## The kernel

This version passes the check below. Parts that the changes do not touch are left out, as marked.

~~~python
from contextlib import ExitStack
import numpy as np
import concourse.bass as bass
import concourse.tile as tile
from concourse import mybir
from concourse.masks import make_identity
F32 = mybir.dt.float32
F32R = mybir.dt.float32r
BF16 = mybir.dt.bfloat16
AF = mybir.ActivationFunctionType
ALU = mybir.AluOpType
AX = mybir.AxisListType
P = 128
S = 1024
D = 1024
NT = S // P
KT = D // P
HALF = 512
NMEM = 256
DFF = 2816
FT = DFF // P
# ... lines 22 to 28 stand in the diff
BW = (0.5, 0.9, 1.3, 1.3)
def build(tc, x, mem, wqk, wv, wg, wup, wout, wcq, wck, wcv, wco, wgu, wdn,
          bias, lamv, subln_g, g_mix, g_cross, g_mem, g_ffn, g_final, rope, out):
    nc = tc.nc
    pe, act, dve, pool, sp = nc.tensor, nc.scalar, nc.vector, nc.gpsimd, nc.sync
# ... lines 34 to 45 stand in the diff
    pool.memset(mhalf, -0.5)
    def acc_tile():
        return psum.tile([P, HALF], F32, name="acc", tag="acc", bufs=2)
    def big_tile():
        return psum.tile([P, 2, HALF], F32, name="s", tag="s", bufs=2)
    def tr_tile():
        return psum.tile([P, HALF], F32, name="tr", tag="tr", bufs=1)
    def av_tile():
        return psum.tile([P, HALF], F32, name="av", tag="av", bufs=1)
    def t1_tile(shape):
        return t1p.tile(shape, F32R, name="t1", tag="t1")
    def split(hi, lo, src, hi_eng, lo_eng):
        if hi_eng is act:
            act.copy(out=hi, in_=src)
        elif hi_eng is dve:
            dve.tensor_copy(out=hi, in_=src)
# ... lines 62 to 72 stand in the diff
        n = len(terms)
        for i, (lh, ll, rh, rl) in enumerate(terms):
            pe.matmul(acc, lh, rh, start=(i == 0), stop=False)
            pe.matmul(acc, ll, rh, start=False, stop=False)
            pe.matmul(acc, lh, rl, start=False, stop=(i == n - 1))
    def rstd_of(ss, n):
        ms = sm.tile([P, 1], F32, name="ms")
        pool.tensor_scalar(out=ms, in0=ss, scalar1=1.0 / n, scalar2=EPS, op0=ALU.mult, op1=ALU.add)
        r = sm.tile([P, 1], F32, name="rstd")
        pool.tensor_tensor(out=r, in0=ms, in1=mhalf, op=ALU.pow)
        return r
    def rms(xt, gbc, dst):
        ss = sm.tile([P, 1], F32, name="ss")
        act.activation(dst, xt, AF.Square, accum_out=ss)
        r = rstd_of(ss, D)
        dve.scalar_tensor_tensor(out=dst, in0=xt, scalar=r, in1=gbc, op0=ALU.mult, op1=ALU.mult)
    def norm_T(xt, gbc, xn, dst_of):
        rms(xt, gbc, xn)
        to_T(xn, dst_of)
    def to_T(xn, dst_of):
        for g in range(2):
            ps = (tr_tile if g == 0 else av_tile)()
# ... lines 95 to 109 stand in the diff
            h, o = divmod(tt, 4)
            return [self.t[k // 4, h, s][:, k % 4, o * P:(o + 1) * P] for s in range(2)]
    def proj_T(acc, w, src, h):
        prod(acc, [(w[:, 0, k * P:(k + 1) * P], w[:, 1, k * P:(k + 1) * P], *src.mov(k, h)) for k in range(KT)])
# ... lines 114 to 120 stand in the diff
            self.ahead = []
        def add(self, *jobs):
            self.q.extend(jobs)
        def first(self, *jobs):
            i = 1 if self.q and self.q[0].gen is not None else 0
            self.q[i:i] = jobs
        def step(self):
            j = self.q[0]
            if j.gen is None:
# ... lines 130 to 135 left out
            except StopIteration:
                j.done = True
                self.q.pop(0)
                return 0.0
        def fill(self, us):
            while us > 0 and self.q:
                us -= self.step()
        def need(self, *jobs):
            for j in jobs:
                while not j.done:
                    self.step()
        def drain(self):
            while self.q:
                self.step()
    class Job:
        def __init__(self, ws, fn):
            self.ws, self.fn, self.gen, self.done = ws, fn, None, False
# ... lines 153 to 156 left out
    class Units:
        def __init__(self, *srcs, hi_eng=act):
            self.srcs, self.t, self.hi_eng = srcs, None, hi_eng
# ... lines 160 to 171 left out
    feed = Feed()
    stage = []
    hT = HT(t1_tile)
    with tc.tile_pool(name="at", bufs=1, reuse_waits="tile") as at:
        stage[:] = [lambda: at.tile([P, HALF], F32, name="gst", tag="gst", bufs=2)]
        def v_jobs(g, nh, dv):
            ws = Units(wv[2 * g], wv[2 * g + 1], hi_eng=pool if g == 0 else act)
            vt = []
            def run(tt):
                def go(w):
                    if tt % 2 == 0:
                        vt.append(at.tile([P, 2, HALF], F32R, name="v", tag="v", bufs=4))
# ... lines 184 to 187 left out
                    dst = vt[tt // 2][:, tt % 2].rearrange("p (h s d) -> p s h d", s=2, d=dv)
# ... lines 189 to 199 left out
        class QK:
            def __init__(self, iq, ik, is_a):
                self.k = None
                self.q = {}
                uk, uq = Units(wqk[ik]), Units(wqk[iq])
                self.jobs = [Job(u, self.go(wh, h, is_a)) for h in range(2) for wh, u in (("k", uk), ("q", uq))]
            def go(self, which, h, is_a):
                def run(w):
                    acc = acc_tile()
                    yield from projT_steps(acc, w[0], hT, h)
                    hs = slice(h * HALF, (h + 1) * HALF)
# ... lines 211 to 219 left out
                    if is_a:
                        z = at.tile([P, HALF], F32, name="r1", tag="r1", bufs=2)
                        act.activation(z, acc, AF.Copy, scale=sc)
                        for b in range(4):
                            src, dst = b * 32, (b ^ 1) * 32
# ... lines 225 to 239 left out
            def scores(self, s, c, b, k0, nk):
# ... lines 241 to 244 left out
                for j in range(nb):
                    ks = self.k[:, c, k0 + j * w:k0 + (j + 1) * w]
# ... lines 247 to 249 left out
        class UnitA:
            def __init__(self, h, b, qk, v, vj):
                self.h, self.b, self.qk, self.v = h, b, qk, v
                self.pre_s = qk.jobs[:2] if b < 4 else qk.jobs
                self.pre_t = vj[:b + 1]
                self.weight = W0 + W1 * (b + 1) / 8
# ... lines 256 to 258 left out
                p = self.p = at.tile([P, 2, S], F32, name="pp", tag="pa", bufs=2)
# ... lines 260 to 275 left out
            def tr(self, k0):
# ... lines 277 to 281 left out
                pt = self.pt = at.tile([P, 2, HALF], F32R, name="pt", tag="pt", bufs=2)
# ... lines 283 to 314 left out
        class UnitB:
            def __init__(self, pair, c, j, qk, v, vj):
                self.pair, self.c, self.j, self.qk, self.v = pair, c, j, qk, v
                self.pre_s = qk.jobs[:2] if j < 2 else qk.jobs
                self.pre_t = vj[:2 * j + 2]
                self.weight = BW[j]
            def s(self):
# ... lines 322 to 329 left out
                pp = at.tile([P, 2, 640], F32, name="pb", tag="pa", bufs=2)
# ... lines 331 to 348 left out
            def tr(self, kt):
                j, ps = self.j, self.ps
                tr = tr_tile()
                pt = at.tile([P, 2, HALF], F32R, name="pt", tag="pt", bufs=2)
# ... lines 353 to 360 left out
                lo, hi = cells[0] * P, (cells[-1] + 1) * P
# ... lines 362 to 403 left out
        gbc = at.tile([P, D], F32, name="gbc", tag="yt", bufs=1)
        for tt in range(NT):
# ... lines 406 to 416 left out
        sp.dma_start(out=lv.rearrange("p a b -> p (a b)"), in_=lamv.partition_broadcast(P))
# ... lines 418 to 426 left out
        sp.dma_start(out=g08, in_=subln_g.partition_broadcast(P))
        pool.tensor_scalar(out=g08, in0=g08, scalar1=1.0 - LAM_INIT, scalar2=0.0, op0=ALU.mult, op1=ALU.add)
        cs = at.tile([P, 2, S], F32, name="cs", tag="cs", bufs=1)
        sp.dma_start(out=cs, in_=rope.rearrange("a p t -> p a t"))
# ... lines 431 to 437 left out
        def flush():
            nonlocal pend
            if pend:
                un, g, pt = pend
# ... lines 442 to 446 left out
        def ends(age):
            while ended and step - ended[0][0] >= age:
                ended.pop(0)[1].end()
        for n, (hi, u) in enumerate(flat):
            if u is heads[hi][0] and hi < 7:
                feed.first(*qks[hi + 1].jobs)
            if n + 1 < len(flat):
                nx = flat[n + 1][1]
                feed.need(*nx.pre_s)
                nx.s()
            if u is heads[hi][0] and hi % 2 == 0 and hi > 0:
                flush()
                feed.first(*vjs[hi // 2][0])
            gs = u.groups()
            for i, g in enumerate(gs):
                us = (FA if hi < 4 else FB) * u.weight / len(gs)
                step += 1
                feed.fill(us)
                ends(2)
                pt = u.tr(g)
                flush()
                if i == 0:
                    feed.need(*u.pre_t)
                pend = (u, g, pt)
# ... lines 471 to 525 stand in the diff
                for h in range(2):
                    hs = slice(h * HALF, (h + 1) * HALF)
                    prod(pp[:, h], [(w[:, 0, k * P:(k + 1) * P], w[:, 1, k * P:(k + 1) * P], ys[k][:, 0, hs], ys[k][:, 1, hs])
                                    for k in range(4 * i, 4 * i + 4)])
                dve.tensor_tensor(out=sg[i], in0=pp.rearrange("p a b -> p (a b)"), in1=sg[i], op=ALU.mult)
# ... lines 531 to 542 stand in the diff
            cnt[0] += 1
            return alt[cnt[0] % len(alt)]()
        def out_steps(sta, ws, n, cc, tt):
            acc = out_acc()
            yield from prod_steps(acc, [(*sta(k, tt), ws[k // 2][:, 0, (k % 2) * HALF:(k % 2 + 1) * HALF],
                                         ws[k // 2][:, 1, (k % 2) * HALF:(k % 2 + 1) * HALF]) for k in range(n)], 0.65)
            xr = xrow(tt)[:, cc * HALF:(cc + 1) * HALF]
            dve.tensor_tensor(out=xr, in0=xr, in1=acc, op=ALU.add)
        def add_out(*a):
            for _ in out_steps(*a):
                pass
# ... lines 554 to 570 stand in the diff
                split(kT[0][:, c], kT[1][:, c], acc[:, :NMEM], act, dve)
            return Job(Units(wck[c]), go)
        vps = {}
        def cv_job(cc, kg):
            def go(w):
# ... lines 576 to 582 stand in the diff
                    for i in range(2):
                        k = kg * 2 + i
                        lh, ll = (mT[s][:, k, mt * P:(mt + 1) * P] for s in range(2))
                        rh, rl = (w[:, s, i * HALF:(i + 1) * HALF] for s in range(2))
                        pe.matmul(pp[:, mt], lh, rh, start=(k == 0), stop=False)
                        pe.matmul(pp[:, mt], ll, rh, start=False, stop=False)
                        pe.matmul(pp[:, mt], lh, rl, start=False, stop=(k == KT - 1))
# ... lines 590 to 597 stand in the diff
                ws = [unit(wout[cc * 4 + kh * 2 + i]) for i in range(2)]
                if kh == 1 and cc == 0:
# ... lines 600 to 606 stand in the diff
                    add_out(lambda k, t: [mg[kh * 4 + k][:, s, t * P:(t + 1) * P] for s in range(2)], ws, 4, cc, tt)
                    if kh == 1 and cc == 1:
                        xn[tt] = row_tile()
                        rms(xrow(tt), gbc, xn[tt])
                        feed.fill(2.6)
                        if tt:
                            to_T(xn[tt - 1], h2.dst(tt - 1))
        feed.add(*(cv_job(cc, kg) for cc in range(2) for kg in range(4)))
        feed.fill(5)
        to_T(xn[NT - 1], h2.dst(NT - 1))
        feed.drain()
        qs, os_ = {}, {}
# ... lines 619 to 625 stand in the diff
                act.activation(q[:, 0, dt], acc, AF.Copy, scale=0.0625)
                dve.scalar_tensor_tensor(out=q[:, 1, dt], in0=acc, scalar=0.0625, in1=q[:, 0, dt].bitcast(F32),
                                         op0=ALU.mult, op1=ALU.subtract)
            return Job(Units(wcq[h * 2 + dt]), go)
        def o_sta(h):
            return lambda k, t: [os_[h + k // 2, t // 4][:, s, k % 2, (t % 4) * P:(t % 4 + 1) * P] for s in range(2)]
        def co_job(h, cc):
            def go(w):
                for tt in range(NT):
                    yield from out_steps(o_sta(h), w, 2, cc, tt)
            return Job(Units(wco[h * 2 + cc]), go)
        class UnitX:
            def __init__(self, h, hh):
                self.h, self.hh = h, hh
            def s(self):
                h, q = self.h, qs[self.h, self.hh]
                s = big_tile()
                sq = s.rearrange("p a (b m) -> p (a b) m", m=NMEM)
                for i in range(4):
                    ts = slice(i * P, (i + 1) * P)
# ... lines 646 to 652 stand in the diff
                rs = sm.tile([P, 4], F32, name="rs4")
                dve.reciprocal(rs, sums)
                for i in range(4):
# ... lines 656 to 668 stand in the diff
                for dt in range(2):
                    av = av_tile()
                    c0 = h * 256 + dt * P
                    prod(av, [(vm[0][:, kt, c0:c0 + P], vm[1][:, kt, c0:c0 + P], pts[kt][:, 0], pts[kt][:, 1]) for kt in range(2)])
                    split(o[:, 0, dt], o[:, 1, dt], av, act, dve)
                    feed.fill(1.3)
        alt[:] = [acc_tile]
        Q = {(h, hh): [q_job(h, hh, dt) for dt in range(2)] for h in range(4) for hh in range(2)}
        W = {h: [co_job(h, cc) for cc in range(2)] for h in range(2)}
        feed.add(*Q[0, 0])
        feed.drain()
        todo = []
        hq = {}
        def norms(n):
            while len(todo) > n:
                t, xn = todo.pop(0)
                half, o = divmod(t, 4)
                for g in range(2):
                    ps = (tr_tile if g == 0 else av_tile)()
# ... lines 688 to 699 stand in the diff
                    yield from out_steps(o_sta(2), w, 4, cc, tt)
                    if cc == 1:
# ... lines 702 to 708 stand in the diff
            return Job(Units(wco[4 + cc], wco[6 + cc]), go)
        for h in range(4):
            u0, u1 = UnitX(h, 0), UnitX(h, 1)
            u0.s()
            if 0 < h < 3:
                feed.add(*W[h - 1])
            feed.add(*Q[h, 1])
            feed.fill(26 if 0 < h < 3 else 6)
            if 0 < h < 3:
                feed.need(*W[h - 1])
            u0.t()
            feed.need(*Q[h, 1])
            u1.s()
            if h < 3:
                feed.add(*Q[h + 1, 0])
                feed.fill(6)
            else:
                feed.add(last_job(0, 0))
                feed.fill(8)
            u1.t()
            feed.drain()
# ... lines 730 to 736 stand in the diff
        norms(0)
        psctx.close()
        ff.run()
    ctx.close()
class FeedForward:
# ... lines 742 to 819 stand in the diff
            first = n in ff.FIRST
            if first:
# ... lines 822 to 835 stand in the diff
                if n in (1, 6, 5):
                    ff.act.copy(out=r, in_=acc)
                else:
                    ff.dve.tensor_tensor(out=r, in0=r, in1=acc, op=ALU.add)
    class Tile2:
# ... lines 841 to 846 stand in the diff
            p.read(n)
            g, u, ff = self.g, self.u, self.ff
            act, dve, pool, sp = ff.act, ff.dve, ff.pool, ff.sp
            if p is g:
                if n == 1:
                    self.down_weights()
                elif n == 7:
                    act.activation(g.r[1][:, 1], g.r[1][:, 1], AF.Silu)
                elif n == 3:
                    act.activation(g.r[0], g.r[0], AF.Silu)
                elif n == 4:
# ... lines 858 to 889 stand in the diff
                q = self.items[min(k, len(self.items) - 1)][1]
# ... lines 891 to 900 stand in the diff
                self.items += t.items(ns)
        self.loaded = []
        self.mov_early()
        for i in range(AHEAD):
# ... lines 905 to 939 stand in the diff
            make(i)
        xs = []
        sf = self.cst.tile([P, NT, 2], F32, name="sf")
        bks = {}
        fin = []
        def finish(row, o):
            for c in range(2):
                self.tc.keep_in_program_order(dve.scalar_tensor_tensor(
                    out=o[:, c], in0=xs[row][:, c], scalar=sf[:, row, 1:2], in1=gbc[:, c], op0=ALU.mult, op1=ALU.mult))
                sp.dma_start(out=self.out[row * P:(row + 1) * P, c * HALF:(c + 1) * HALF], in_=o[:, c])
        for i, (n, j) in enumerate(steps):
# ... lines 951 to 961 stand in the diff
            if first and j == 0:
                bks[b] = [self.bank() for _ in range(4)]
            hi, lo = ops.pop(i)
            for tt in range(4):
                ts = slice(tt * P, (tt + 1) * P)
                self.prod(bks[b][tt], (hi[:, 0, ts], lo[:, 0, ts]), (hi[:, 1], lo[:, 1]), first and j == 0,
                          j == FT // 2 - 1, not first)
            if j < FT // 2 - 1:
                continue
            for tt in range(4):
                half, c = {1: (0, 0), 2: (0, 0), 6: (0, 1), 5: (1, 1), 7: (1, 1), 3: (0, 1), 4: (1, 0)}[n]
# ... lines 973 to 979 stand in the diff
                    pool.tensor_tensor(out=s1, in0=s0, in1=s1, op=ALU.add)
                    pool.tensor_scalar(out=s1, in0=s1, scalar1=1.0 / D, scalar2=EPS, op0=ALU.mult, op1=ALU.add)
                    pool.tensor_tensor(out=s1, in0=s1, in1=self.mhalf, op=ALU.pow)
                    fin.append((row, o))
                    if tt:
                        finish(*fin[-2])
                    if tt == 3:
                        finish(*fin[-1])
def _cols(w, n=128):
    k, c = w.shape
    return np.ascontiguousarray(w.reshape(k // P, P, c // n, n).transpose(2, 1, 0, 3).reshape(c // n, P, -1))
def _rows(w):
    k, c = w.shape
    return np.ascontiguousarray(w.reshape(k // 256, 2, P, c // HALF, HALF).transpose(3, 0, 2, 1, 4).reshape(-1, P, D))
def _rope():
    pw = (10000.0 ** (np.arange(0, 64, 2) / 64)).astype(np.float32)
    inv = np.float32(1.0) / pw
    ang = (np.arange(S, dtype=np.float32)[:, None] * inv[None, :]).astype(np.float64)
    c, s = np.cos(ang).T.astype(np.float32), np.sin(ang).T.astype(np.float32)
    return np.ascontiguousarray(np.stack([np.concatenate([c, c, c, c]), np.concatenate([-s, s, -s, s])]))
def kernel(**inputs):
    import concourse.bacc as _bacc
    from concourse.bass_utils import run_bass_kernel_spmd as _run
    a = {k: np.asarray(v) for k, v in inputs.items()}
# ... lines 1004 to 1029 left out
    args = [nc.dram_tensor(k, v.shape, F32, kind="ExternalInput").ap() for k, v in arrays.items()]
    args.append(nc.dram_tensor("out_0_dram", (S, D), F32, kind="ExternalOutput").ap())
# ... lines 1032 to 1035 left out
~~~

_WORK ORDER:_
All that is wanted is the run of lines from the start of the data through the line containing "ALU = mybir.AluOpType", copied word for word.

_ANSWER FOR THIS EXERCISE:_
## The kernel

This version passes the check below. Parts that the changes do not touch are left out, as marked.

~~~python
from contextlib import ExitStack
import numpy as np
import concourse.bass as bass
import concourse.tile as tile
from concourse import mybir
from concourse.masks import make_identity
F32 = mybir.dt.float32
F32R = mybir.dt.float32r
BF16 = mybir.dt.bfloat16
AF = mybir.ActivationFunctionType
ALU = mybir.AluOpType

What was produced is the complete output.